Work to complete: Each entry has to be printed again exactly.

Source material:
********

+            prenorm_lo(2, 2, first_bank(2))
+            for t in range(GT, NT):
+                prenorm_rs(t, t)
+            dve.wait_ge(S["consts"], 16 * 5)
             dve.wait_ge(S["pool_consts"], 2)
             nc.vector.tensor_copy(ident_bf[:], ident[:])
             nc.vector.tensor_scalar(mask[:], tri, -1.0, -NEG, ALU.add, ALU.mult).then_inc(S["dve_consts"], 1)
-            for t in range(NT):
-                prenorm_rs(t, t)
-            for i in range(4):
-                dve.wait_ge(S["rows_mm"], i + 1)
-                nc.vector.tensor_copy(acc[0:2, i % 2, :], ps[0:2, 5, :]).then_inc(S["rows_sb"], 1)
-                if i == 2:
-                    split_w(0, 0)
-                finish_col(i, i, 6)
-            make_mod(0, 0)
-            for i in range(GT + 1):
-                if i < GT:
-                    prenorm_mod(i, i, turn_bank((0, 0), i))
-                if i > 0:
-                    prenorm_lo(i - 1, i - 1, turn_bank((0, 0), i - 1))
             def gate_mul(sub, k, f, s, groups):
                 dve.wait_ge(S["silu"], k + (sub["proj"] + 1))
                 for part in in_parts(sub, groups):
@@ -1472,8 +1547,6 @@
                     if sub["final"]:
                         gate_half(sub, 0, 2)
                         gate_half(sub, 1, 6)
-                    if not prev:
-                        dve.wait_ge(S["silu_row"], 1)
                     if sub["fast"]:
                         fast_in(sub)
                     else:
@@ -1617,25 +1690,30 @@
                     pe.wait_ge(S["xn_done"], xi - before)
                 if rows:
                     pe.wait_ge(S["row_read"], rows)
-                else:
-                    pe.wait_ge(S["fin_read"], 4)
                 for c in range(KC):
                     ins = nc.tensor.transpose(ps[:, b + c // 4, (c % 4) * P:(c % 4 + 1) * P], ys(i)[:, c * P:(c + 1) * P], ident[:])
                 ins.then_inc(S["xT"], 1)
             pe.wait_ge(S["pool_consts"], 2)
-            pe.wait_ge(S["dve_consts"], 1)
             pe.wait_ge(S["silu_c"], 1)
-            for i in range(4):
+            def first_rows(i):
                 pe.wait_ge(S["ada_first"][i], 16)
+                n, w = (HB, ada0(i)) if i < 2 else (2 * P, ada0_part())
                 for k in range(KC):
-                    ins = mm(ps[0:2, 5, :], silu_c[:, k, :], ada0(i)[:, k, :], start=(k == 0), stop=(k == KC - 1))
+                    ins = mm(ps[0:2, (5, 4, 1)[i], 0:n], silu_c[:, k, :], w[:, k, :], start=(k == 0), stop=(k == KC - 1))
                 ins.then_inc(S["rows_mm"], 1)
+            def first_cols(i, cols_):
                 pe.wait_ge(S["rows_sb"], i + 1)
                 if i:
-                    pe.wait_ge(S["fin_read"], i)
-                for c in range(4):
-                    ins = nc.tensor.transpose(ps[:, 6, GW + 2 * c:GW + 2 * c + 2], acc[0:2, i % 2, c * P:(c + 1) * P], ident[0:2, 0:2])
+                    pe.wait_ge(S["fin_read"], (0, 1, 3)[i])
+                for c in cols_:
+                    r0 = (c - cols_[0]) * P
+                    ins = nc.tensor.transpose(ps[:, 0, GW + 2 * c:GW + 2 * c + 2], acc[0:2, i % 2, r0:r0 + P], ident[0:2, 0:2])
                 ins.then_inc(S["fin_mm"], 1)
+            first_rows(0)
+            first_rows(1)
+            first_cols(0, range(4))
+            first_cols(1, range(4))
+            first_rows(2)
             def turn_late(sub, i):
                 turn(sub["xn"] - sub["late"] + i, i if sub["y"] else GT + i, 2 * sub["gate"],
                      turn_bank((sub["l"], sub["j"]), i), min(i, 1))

********

Expected output:
+            prenorm_lo(2, 2, first_bank(2))
+            for t in range(GT, NT):
+                prenorm_rs(t, t)
+            dve.wait_ge(S["consts"], 16 * 5)
             dve.wait_ge(S["pool_consts"], 2)
             nc.vector.tensor_copy(ident_bf[:], ident[:])
             nc.vector.tensor_scalar(mask[:], tri, -1.0, -NEG, ALU.add, ALU.mult).then_inc(S["dve_consts"], 1)
-            for t in range(NT):
-                prenorm_rs(t, t)
-            for i in range(4):
-                dve.wait_ge(S["rows_mm"], i + 1)
-                nc.vector.tensor_copy(acc[0:2, i % 2, :], ps[0:2, 5, :]).then_inc(S["rows_sb"], 1)
-                if i == 2:
-                    split_w(0, 0)
-                finish_col(i, i, 6)
-            make_mod(0, 0)
-            for i in range(GT + 1):
-                if i < GT:
-                    prenorm_mod(i, i, turn_bank((0, 0), i))
-                if i > 0:
-                    prenorm_lo(i - 1, i - 1, turn_bank((0, 0), i - 1))
             def gate_mul(sub, k, f, s, groups):
                 dve.wait_ge(S["silu"], k + (sub["proj"] + 1))
                 for part in in_parts(sub, groups):
@@ -1472,8 +1547,6 @@
                     if sub["final"]:
                         gate_half(sub, 0, 2)
                         gate_half(sub, 1, 6)
-                    if not prev:
-                        dve.wait_ge(S["silu_row"], 1)
                     if sub["fast"]:
                         fast_in(sub)
                     else:
@@ -1617,25 +1690,30 @@
                     pe.wait_ge(S["xn_done"], xi - before)
                 if rows:
                     pe.wait_ge(S["row_read"], rows)
-                else:
-                    pe.wait_ge(S["fin_read"], 4)
                 for c in range(KC):
                     ins = nc.tensor.transpose(ps[:, b + c // 4, (c % 4) * P:(c % 4 + 1) * P], ys(i)[:, c * P:(c + 1) * P], ident[:])
                 ins.then_inc(S["xT"], 1)
             pe.wait_ge(S["pool_consts"], 2)
-            pe.wait_ge(S["dve_consts"], 1)
             pe.wait_ge(S["silu_c"], 1)
-            for i in range(4):
+            def first_rows(i):
                 pe.wait_ge(S["ada_first"][i], 16)
+                n, w = (HB, ada0(i)) if i < 2 else (2 * P, ada0_part())
                 for k in range(KC):
-                    ins = mm(ps[0:2, 5, :], silu_c[:, k, :], ada0(i)[:, k, :], start=(k == 0), stop=(k == KC - 1))
+                    ins = mm(ps[0:2, (5, 4, 1)[i], 0:n], silu_c[:, k, :], w[:, k, :], start=(k == 0), stop=(k == KC - 1))
                 ins.then_inc(S["rows_mm"], 1)
+            def first_cols(i, cols_):
                 pe.wait_ge(S["rows_sb"], i + 1)
                 if i:
-                    pe.wait_ge(S["fin_read"], i)
-                for c in range(4):
-                    ins = nc.tensor.transpose(ps[:, 6, GW + 2 * c:GW + 2 * c + 2], acc[0:2, i % 2, c * P:(c + 1) * P], ident[0:2, 0:2])
+                    pe.wait_ge(S["fin_read"], (0, 1, 3)[i])
+                for c in cols_:
+                    r0 = (c - cols_[0]) * P
+                    ins = nc.tensor.transpose(ps[:, 0, GW + 2 * c:GW + 2 * c + 2], acc[0:2, i % 2, r0:r0 + P], ident[0:2, 0:2])
                 ins.then_inc(S["fin_mm"], 1)
+            first_rows(0)
+            first_rows(1)
+            first_cols(0, range(4))
+            first_cols(1, range(4))
+            first_rows(2)
             def turn_late(sub, i):
                 turn(sub["xn"] - sub["late"] + i, i if sub["y"] else GT + i, 2 * sub["gate"],
                      turn_bank((sub["l"], sub["j"]), i), min(i, 1))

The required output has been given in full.